Dataset content Start Marker
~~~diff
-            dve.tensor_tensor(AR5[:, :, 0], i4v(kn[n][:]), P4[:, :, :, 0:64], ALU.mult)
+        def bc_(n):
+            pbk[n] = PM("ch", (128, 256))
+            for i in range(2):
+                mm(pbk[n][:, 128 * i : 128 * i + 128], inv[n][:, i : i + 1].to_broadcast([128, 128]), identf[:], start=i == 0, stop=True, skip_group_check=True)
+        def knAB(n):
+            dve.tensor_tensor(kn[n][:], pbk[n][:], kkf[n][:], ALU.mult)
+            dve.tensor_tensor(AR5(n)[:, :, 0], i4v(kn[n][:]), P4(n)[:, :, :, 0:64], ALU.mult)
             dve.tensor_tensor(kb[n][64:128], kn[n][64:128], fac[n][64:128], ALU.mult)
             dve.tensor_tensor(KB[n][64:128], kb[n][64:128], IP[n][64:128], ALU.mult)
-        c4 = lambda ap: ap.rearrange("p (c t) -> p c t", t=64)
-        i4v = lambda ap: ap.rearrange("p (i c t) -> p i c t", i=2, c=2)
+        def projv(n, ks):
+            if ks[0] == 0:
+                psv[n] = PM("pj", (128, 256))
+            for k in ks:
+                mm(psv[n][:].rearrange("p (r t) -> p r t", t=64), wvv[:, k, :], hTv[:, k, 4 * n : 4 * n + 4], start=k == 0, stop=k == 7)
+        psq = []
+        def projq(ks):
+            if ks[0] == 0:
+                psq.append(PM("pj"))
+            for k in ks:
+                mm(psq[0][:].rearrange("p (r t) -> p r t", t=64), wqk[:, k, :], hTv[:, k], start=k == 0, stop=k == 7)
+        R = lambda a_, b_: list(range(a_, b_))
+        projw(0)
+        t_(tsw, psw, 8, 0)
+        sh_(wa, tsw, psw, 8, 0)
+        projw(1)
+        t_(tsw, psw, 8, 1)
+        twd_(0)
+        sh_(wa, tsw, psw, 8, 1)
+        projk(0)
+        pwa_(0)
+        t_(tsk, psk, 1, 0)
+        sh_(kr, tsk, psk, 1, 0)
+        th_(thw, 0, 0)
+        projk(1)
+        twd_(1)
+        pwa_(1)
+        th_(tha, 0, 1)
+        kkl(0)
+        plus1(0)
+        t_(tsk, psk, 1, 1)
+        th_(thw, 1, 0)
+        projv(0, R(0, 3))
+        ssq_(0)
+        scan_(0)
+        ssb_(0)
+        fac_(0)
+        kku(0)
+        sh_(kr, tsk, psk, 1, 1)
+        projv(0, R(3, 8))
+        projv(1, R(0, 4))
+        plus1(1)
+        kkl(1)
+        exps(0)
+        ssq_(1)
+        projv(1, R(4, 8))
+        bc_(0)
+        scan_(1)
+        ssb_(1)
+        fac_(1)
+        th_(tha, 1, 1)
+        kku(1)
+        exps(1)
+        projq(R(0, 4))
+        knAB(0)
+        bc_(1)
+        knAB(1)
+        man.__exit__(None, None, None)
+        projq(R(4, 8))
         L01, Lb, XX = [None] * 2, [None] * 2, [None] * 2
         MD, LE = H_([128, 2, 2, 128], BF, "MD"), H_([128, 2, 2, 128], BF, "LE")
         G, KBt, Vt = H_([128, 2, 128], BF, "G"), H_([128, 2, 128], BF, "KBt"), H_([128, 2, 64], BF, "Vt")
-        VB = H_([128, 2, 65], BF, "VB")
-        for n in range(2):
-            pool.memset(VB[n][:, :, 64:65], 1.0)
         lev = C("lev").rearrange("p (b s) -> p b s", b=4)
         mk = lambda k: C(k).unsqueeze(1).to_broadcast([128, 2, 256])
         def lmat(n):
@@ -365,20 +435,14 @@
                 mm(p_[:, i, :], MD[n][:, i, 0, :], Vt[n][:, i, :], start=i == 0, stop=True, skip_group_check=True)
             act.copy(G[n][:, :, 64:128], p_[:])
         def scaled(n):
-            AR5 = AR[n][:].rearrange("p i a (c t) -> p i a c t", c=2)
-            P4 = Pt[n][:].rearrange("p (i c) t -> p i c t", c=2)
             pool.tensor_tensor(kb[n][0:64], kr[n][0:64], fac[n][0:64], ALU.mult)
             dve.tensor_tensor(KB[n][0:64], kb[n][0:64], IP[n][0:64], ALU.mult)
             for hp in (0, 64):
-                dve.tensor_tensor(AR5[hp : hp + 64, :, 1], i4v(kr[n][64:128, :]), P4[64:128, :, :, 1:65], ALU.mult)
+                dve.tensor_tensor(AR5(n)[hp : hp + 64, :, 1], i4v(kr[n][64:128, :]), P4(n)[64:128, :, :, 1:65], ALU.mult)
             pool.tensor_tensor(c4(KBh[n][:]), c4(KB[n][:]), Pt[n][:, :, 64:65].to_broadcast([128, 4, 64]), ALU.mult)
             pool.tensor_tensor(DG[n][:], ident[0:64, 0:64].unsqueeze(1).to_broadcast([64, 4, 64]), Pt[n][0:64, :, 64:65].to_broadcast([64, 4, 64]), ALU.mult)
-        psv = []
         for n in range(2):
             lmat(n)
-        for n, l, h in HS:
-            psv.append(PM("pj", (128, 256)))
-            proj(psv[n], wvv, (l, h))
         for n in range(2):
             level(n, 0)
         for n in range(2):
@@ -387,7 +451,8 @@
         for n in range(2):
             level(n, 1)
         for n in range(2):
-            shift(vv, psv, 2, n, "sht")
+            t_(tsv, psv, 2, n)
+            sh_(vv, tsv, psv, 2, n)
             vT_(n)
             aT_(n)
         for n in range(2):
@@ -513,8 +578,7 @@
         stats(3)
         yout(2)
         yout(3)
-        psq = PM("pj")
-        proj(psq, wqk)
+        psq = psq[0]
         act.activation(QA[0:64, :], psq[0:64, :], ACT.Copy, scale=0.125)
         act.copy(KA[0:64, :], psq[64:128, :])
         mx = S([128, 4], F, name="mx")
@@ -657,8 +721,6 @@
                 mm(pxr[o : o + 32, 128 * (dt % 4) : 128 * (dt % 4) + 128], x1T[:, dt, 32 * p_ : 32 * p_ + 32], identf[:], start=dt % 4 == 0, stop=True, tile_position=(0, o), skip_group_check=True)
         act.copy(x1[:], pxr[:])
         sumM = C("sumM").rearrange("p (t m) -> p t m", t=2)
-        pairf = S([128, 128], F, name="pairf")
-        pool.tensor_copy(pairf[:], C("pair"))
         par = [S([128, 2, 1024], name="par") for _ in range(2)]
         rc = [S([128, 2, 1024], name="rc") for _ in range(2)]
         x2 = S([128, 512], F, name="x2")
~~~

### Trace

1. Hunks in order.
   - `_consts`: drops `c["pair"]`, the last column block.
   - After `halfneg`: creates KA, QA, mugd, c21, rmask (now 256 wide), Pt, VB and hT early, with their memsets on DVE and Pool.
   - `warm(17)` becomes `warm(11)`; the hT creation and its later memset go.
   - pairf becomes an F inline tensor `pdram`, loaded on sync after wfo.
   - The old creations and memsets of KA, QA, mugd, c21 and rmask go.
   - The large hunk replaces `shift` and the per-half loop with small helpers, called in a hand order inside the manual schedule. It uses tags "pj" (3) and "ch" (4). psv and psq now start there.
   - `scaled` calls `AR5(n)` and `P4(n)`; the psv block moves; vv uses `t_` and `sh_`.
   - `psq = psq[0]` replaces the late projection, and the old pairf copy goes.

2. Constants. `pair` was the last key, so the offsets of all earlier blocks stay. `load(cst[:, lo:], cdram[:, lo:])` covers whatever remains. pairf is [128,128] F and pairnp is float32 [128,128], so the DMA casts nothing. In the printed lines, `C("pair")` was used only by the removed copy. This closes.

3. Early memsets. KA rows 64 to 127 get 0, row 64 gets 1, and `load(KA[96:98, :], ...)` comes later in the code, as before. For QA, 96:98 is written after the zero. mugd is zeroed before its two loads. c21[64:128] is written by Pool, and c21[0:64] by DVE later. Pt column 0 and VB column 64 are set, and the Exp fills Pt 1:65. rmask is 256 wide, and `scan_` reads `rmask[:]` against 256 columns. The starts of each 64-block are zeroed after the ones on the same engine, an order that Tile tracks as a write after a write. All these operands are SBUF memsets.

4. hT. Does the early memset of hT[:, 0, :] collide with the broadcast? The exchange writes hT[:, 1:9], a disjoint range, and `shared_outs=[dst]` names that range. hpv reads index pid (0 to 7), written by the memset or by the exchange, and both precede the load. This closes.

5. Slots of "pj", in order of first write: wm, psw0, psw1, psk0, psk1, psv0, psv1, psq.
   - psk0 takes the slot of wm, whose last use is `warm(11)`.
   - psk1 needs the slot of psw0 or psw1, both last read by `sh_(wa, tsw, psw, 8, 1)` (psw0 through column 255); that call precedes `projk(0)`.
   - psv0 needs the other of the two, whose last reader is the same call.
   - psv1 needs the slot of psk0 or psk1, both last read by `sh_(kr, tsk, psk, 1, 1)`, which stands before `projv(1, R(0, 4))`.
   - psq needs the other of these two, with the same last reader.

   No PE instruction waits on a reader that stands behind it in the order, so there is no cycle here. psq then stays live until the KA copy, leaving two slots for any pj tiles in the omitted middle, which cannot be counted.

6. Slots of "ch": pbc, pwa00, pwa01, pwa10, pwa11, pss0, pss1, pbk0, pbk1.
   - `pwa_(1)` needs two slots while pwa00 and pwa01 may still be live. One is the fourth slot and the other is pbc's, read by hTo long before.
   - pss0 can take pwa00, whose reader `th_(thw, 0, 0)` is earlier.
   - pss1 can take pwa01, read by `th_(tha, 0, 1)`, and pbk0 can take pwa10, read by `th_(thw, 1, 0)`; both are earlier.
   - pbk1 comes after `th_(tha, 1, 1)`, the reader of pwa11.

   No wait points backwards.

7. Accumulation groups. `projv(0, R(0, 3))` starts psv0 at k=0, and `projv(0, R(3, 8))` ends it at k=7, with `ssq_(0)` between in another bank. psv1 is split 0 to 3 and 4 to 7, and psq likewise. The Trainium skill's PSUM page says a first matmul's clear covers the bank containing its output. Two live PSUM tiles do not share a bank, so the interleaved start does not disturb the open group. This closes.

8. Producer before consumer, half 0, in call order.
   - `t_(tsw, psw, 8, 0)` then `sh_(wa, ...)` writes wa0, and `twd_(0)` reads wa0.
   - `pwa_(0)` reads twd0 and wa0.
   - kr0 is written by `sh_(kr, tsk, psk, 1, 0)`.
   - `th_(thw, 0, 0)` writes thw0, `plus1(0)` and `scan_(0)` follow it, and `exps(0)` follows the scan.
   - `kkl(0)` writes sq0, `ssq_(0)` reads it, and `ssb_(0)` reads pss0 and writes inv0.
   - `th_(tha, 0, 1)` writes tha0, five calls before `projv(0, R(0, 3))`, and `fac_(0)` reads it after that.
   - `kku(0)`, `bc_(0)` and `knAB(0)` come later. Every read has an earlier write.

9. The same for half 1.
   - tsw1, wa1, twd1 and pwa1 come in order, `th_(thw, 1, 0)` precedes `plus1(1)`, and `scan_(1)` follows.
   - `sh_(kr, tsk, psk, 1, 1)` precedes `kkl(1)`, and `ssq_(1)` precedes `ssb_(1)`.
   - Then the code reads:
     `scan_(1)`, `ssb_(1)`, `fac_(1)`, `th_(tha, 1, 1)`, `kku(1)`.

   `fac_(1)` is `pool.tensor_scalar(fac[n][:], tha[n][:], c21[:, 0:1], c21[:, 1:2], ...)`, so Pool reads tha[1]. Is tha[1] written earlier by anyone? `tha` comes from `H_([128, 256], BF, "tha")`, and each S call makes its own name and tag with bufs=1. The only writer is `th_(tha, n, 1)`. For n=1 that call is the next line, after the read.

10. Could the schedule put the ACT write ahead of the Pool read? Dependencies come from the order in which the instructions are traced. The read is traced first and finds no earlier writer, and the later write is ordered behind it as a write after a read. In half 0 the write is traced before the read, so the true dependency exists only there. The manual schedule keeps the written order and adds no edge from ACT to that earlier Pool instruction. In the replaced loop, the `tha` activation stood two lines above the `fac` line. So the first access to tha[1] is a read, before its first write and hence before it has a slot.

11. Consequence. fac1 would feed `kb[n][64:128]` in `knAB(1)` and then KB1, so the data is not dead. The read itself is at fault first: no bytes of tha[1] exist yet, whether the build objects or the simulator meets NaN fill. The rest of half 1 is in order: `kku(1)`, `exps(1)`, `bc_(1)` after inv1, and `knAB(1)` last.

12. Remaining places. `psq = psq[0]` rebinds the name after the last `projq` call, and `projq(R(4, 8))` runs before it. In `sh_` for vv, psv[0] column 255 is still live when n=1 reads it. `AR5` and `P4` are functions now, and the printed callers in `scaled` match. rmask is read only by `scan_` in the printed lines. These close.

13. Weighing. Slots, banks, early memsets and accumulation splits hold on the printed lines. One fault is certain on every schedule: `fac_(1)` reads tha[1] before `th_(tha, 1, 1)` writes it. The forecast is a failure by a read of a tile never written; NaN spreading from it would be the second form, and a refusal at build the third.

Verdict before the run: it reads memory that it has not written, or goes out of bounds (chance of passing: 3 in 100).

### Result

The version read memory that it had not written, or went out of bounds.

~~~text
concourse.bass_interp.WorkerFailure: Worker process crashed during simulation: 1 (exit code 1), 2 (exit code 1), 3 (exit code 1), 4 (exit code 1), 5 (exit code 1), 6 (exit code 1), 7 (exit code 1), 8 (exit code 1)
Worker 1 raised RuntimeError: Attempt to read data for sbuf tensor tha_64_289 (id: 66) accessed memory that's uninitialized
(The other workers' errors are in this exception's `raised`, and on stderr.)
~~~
Dataset content End Marker
• Assignment: Copy out only the lines above from the one with "13. Weighing. Slots, banks, early" to the one with "Worker 1 raised", inclusive, exactly as they stand.

• Result of this exercise:
13. Weighing. Slots, banks, early memsets and accumulation splits hold on the printed lines. One fault is certain on every schedule: `fac_(1)` reads tha[1] before `th_(tha, 1, 1)` writes it. The forecast is a failure by a read of a tile never written; NaN spreading from it would be the second form, and a refusal at build the third.

Verdict before the run: it reads memory that it has not written, or goes out of bounds (chance of passing: 3 in 100).

### Result

The version read memory that it had not written, or went out of bounds.

~~~text
concourse.bass_interp.WorkerFailure: Worker process crashed during simulation: 1 (exit code 1), 2 (exit code 1), 3 (exit code 1), 4 (exit code 1), 5 (exit code 1), 6 (exit code 1), 7 (exit code 1), 8 (exit code 1)
Worker 1 raised RuntimeError: Attempt to read data for sbuf tensor tha_64_289 (id: 66) accessed memory that's uninitialized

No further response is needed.